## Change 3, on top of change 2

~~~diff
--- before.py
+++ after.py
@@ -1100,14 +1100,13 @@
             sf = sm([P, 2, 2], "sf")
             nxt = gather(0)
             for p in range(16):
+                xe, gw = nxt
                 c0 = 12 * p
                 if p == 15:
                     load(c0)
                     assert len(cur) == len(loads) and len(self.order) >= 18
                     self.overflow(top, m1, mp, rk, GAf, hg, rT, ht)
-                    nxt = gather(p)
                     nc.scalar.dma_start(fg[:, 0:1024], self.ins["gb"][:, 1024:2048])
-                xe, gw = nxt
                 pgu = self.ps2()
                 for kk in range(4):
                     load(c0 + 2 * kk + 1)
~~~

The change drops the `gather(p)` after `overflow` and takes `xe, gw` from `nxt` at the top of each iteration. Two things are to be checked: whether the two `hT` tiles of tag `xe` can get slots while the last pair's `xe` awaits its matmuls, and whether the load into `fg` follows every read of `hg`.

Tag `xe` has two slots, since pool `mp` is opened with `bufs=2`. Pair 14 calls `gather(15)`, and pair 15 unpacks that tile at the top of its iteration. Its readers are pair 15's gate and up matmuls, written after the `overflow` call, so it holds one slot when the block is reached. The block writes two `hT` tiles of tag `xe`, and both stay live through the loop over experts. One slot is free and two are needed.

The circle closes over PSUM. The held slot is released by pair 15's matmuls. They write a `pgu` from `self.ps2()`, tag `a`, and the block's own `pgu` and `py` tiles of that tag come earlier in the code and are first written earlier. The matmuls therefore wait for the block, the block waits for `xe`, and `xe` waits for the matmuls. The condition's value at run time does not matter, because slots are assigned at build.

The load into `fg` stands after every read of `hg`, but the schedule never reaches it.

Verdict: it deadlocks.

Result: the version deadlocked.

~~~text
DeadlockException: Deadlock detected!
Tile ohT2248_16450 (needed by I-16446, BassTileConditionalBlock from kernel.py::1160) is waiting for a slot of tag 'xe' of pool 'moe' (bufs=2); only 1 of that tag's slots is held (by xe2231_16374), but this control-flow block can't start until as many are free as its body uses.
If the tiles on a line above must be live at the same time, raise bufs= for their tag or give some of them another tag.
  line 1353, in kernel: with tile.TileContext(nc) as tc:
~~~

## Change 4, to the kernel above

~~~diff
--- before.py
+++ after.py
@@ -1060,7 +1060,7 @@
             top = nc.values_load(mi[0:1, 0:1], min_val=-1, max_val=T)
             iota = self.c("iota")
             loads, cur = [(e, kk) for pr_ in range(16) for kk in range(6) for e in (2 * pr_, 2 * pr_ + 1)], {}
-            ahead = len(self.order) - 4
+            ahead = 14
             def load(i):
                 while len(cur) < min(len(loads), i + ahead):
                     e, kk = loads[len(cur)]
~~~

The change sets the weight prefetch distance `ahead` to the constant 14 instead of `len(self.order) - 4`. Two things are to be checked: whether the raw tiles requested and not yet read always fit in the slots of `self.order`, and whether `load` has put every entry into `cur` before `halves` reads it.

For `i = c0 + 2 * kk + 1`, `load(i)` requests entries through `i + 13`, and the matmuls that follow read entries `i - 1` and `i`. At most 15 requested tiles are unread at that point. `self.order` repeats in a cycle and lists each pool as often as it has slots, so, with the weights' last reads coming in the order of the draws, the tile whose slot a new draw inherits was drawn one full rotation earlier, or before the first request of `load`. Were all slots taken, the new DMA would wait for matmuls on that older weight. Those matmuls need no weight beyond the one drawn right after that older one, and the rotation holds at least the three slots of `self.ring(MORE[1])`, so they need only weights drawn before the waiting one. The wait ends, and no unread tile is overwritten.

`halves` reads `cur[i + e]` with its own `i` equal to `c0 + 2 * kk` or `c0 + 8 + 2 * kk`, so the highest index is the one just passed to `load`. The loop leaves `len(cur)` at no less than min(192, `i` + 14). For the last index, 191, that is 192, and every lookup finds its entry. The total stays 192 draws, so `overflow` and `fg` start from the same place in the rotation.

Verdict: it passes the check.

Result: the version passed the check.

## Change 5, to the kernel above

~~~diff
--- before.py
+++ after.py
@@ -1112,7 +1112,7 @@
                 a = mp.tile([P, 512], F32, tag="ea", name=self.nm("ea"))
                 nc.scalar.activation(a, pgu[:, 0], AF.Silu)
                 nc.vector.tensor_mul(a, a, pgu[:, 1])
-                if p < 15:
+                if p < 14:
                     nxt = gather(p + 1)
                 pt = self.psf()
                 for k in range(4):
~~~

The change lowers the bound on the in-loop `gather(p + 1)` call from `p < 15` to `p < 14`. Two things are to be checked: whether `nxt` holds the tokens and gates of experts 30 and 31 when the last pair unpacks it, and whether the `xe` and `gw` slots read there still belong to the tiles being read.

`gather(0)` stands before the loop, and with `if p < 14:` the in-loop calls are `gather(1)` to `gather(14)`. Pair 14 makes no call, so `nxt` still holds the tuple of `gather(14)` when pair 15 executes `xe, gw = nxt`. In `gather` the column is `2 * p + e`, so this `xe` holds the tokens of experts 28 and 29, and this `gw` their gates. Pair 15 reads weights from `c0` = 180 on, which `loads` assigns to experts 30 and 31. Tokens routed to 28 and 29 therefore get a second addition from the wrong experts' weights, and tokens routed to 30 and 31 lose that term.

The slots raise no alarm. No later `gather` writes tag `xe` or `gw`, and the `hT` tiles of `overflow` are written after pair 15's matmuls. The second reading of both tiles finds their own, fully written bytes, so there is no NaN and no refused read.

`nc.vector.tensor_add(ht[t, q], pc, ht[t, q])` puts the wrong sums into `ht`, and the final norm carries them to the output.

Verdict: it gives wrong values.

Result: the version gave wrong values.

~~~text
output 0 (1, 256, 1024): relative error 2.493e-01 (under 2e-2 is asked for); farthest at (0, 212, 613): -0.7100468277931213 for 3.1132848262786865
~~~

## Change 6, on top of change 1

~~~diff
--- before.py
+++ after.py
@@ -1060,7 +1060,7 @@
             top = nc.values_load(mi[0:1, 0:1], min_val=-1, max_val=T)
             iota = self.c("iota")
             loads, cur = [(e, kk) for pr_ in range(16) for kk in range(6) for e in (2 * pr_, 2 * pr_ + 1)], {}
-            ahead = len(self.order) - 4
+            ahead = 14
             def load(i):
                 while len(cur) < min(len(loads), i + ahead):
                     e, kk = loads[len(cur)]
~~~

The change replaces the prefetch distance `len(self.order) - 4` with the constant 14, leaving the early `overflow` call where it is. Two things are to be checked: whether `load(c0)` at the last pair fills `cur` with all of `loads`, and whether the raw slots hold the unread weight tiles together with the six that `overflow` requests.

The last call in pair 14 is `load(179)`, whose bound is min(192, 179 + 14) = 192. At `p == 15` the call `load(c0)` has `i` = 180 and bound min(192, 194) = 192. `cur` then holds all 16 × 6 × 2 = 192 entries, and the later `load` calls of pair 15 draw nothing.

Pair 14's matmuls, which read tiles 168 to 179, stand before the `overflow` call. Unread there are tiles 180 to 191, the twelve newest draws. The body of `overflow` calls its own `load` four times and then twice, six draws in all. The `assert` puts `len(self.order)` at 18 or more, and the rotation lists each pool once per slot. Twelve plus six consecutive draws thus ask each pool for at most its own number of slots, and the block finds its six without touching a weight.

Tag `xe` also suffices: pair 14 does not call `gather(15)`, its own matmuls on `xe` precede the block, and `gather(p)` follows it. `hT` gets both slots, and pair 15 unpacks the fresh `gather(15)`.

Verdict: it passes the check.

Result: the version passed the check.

▶ **Directions**
Return exactly the opening lines of the listing above, ending with the line that has "The change drops".

▶ **Result of the exercise**
## Change 3, on top of change 2

~~~diff
--- before.py
+++ after.py
@@ -1100,14 +1100,13 @@
             sf = sm([P, 2, 2], "sf")
             nxt = gather(0)
             for p in range(16):
+                xe, gw = nxt
                 c0 = 12 * p
                 if p == 15:
                     load(c0)
                     assert len(cur) == len(loads) and len(self.order) >= 18
                     self.overflow(top, m1, mp, rk, GAf, hg, rT, ht)
-                    nxt = gather(p)
                     nc.scalar.dma_start(fg[:, 0:1024], self.ins["gb"][:, 1024:2048])
-                xe, gw = nxt
                 pgu = self.ps2()
                 for kk in range(4):
                     load(c0 + 2 * kk + 1)
~~~

The change drops the `gather(p)` after `overflow` and takes `xe, gw` from `nxt` at the top of each iteration. Two things are to be checked: whether the two `hT` tiles of tag `xe` can get slots while the last pair's `xe` awaits its matmuls, and whether the load into `fg` follows every read of `hg`.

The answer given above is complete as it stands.